→ WORK TASK
What lines below contain the string "PEld"? List them all.

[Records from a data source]
[Start of section]
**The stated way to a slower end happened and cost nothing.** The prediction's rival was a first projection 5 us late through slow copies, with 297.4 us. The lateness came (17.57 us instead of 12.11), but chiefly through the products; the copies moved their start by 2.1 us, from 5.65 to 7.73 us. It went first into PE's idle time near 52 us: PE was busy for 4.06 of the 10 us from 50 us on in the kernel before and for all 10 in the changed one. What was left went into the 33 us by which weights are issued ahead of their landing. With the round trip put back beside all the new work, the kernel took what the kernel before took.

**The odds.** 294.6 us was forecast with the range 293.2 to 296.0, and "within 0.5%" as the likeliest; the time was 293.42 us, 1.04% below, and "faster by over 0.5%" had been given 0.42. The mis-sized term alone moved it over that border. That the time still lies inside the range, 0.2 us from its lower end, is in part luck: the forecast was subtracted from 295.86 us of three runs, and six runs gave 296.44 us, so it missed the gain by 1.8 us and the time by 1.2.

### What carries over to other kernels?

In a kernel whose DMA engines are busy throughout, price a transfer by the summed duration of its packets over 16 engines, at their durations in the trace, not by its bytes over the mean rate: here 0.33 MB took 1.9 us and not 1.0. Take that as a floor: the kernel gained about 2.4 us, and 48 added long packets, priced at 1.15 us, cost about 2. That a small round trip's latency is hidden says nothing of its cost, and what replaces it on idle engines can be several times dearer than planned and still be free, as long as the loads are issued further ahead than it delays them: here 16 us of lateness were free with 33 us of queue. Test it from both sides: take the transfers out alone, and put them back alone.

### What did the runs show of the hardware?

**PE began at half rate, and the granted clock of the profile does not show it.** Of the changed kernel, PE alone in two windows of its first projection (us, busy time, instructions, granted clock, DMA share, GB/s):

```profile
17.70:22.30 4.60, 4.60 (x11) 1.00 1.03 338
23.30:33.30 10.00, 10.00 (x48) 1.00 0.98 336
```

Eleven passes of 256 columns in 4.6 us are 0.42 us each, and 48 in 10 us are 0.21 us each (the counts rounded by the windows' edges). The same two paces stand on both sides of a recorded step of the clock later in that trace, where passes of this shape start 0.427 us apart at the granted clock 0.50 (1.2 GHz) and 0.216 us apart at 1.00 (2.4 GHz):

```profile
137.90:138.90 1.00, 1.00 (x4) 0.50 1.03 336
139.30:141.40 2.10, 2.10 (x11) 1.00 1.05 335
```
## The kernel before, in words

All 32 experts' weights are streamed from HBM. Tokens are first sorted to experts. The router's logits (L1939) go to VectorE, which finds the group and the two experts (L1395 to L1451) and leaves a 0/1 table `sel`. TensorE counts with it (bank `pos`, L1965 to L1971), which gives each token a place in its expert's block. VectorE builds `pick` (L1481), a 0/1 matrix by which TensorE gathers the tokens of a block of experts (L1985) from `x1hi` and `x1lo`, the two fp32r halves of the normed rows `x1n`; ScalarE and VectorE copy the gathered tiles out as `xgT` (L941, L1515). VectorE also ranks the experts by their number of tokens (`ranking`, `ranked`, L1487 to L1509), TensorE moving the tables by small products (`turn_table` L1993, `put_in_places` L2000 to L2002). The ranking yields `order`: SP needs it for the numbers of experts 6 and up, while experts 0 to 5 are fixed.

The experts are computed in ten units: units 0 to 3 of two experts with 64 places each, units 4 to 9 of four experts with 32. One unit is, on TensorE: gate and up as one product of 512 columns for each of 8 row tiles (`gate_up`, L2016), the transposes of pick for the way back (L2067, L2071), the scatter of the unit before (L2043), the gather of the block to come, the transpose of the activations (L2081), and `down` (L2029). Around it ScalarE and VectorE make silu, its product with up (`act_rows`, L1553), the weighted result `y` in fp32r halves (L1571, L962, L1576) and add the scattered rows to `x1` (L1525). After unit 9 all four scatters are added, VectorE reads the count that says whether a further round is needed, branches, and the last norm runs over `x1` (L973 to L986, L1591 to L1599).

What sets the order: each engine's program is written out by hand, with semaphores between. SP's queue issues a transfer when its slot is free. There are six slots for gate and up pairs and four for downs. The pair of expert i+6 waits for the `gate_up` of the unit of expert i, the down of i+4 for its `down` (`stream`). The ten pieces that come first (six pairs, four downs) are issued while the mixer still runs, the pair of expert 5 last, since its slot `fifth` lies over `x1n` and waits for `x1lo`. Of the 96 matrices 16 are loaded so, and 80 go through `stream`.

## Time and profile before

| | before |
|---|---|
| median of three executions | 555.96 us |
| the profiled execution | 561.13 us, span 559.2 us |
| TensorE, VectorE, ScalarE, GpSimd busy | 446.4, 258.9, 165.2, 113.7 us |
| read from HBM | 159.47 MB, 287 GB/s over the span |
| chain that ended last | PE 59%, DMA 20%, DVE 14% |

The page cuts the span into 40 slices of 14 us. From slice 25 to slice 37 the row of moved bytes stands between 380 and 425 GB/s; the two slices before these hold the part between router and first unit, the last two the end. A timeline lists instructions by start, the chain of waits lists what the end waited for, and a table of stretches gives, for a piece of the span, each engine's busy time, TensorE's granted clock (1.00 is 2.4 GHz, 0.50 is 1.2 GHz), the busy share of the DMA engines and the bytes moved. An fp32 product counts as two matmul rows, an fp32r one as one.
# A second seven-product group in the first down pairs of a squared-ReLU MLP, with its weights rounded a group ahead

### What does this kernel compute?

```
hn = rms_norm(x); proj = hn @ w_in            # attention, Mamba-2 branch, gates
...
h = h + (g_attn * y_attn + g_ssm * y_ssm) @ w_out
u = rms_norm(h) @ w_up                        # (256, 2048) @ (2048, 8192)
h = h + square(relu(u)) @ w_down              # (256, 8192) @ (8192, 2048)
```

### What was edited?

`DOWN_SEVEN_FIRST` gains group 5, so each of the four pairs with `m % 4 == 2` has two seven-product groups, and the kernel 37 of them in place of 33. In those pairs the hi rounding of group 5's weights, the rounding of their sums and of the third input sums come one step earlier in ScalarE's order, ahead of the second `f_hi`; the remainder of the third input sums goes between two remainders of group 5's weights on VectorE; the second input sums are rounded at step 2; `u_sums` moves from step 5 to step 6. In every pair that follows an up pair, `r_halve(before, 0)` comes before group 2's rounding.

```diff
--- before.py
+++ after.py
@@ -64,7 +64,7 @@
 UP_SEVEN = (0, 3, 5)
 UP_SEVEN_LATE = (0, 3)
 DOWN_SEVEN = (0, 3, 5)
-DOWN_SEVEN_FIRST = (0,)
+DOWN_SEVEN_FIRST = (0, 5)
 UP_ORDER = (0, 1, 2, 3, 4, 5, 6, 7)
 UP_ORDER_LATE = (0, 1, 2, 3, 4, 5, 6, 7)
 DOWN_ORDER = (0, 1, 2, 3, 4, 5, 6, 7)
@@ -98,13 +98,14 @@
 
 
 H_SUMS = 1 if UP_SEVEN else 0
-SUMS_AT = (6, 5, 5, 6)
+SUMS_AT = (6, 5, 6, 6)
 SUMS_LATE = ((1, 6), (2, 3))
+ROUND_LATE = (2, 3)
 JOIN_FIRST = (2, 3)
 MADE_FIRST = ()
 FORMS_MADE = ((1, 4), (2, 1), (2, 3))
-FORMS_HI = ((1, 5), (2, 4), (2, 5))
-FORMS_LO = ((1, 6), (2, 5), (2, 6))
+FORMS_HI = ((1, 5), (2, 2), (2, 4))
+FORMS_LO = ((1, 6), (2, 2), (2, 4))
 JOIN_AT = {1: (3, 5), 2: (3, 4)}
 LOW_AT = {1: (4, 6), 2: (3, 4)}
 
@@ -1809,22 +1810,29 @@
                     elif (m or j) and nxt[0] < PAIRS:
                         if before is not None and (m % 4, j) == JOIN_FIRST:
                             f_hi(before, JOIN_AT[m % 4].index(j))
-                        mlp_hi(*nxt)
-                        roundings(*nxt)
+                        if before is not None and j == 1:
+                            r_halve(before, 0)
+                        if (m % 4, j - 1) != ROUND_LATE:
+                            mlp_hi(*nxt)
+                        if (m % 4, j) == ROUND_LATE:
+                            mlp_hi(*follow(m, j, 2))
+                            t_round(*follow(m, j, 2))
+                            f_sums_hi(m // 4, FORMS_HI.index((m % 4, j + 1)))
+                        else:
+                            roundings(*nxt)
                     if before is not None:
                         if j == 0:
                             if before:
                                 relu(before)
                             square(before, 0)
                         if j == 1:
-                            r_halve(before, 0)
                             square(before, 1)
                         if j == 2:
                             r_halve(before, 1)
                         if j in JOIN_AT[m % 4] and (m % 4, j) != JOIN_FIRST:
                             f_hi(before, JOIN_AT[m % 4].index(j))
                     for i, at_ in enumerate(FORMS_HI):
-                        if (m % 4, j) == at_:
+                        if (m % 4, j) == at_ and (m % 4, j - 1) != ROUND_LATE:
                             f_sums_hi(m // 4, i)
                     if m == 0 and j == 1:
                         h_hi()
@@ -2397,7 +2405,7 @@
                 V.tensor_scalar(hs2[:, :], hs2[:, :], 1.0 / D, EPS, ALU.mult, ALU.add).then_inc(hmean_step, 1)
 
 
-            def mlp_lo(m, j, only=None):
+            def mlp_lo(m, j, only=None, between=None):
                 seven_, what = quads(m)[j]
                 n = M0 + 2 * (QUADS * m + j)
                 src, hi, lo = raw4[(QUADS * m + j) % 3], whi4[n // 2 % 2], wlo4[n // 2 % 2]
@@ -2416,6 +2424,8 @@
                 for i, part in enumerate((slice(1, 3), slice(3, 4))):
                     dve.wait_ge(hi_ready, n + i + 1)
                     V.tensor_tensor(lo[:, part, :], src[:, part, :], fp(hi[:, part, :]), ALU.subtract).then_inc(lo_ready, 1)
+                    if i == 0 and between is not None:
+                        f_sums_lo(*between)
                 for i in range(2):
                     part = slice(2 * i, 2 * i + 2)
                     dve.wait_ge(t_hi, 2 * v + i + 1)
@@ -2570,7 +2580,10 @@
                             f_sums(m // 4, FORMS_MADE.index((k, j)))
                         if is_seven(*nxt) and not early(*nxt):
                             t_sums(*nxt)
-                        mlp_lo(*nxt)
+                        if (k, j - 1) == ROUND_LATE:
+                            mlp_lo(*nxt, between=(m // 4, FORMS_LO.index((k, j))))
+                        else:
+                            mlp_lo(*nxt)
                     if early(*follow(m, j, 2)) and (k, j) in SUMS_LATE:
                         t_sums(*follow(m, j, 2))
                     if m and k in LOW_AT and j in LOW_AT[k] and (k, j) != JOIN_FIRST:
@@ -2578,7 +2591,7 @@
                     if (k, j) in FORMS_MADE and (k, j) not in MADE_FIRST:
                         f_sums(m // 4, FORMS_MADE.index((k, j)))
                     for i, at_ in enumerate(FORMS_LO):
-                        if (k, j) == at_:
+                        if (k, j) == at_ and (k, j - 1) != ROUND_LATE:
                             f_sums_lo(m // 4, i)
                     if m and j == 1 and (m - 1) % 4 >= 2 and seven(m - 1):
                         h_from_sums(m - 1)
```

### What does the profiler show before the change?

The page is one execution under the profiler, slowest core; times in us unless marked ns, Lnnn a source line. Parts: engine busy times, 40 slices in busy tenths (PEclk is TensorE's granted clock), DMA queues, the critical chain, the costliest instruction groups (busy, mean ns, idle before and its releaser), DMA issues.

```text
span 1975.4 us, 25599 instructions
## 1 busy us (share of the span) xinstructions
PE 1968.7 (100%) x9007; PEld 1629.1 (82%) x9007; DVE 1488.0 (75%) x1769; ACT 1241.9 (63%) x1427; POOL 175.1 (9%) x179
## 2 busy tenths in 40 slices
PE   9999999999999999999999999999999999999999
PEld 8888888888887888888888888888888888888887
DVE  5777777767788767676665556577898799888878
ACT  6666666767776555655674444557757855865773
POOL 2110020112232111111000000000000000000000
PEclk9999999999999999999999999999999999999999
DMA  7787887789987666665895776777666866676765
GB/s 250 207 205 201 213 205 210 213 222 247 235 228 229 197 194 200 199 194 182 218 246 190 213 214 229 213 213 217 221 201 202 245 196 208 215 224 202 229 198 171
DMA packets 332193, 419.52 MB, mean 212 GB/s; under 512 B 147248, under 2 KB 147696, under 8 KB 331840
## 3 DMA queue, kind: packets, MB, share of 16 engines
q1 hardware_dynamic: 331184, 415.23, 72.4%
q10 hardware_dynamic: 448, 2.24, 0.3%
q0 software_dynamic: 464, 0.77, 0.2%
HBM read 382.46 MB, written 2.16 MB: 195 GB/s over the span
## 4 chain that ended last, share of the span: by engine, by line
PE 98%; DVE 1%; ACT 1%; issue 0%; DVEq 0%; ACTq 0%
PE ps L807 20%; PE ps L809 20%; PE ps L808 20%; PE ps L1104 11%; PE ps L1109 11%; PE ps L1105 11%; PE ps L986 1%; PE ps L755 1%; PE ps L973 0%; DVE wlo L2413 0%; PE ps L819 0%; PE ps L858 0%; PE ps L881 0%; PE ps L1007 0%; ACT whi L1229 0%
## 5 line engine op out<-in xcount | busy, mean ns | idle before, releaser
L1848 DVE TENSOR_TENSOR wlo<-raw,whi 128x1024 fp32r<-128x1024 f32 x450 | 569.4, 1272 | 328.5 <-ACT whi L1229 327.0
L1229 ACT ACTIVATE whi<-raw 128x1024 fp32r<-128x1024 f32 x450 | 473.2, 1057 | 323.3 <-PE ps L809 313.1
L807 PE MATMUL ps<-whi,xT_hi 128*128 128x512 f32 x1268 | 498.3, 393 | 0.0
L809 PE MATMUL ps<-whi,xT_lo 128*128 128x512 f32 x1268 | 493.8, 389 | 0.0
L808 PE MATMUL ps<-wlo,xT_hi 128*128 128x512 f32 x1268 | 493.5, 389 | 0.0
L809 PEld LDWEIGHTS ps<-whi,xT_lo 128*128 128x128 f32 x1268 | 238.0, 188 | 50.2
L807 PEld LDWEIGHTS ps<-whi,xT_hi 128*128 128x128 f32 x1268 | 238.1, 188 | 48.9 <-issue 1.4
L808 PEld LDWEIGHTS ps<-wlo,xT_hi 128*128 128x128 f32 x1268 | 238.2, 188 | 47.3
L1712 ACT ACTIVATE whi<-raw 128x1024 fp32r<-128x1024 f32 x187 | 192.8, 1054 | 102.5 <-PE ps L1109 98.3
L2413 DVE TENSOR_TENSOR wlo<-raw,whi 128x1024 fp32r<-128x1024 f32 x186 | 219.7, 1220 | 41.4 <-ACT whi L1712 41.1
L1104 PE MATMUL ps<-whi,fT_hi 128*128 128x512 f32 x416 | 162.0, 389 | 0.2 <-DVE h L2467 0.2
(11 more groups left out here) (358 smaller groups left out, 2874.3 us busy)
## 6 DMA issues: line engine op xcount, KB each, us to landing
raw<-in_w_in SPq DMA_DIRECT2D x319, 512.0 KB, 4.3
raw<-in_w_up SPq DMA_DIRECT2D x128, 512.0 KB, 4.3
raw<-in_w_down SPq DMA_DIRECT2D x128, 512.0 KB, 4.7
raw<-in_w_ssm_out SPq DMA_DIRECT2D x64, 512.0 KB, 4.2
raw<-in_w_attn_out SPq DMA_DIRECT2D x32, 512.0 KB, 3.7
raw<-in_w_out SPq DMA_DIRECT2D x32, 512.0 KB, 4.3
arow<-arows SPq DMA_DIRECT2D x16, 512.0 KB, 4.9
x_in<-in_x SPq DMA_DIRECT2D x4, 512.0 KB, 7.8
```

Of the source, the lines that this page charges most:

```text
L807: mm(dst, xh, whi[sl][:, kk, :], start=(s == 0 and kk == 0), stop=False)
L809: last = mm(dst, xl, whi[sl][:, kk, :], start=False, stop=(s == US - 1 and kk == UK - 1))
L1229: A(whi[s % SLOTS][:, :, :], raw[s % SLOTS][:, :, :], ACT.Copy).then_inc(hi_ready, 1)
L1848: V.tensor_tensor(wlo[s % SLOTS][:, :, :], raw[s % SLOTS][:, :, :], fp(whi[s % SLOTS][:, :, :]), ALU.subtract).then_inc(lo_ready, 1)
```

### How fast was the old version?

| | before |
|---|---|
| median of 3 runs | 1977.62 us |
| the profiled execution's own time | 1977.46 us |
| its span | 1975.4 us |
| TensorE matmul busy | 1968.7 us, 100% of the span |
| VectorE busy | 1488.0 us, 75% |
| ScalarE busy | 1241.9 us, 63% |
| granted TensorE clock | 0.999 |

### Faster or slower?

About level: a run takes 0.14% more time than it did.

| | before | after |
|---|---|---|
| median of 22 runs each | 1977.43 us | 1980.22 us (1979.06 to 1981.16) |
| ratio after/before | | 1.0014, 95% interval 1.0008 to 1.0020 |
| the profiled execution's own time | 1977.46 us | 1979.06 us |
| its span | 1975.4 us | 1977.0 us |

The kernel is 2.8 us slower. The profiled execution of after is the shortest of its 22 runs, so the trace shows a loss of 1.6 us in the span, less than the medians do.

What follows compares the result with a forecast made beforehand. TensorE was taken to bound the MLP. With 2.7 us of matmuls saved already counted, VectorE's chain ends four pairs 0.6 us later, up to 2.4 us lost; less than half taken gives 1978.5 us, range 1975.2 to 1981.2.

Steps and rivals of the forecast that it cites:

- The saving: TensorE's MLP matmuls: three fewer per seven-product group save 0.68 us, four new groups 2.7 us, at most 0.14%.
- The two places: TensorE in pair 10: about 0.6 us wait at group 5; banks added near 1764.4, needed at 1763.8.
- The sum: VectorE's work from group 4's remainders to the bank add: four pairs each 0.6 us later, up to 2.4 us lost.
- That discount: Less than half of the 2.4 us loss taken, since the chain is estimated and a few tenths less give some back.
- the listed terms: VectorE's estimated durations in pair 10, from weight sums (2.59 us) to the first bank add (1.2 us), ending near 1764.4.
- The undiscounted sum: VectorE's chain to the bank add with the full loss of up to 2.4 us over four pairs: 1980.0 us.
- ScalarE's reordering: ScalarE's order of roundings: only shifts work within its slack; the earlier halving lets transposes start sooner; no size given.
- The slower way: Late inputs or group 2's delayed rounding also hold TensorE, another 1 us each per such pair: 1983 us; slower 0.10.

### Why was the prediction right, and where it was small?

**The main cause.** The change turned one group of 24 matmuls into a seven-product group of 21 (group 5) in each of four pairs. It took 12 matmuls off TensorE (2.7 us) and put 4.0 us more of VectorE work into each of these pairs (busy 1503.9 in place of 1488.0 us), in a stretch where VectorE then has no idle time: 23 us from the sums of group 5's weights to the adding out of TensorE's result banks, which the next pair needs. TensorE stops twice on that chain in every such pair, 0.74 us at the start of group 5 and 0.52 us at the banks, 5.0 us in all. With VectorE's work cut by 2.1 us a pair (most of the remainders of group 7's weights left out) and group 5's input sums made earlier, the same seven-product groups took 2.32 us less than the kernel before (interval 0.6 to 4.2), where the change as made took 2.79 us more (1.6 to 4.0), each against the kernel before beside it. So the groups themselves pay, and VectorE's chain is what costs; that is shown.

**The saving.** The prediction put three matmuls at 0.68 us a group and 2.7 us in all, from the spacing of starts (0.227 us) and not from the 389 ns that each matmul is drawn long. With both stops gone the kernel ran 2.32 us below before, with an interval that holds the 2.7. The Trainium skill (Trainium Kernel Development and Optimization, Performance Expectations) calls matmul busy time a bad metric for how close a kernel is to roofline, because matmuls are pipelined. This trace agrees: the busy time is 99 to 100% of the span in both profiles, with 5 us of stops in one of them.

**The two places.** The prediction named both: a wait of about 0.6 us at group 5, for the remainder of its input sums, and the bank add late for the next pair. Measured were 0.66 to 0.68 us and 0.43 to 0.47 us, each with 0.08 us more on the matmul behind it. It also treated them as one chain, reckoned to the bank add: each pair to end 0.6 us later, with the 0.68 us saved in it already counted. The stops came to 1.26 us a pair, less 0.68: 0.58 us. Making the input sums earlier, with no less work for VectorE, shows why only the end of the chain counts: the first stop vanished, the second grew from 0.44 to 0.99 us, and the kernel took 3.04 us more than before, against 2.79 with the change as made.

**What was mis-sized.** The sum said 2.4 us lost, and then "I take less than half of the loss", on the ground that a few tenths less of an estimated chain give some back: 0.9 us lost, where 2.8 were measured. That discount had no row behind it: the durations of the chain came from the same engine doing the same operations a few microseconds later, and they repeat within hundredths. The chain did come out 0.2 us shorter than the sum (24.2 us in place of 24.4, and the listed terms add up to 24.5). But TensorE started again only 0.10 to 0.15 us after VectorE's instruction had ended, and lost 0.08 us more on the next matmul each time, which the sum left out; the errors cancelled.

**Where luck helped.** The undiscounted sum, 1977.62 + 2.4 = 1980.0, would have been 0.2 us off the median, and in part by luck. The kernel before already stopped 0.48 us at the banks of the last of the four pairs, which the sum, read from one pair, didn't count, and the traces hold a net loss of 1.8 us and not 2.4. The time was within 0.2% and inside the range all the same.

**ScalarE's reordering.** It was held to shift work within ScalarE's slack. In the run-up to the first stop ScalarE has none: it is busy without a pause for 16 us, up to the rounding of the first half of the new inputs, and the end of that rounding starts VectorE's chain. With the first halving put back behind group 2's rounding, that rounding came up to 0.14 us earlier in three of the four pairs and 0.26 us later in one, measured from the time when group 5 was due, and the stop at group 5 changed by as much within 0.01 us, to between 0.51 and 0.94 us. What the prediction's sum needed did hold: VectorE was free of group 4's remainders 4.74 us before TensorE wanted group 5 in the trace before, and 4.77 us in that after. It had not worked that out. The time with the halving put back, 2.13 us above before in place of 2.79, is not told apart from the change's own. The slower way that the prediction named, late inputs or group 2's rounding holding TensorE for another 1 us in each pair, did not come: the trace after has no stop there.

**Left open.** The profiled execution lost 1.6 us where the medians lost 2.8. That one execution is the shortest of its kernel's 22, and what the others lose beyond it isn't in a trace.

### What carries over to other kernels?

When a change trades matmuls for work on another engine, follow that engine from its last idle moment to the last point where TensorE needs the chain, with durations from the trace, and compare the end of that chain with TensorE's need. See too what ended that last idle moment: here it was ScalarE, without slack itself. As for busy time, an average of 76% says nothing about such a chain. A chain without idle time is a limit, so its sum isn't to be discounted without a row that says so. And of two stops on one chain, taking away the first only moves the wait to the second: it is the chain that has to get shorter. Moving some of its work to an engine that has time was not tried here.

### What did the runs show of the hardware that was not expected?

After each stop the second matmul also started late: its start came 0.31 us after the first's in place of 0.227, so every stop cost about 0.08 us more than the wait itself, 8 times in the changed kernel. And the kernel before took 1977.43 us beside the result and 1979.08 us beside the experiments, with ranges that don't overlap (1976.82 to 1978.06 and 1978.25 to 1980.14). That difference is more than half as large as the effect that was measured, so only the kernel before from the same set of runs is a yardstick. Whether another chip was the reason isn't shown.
[End of section]
→ ANSWER BELOW
PE 1968.7 (100%) x9007; PEld 1629.1 (82%) x9007; DVE 1488.0 (75%) x1769; ACT 1241.9 (63%) x1427; POOL 175.1 (9%) x179
PEld 8888888888887888888888888888888888888887
L809 PEld LDWEIGHTS ps<-whi,xT_lo 128*128 128x128 f32 x1268 | 238.0, 188 | 50.2
L807 PEld LDWEIGHTS ps<-whi,xT_hi 128*128 128x128 f32 x1268 | 238.1, 188 | 48.9 <-issue 1.4
L808 PEld LDWEIGHTS ps<-wlo,xT_hi 128*128 128x128 f32 x1268 | 238.2, 188 | 47.3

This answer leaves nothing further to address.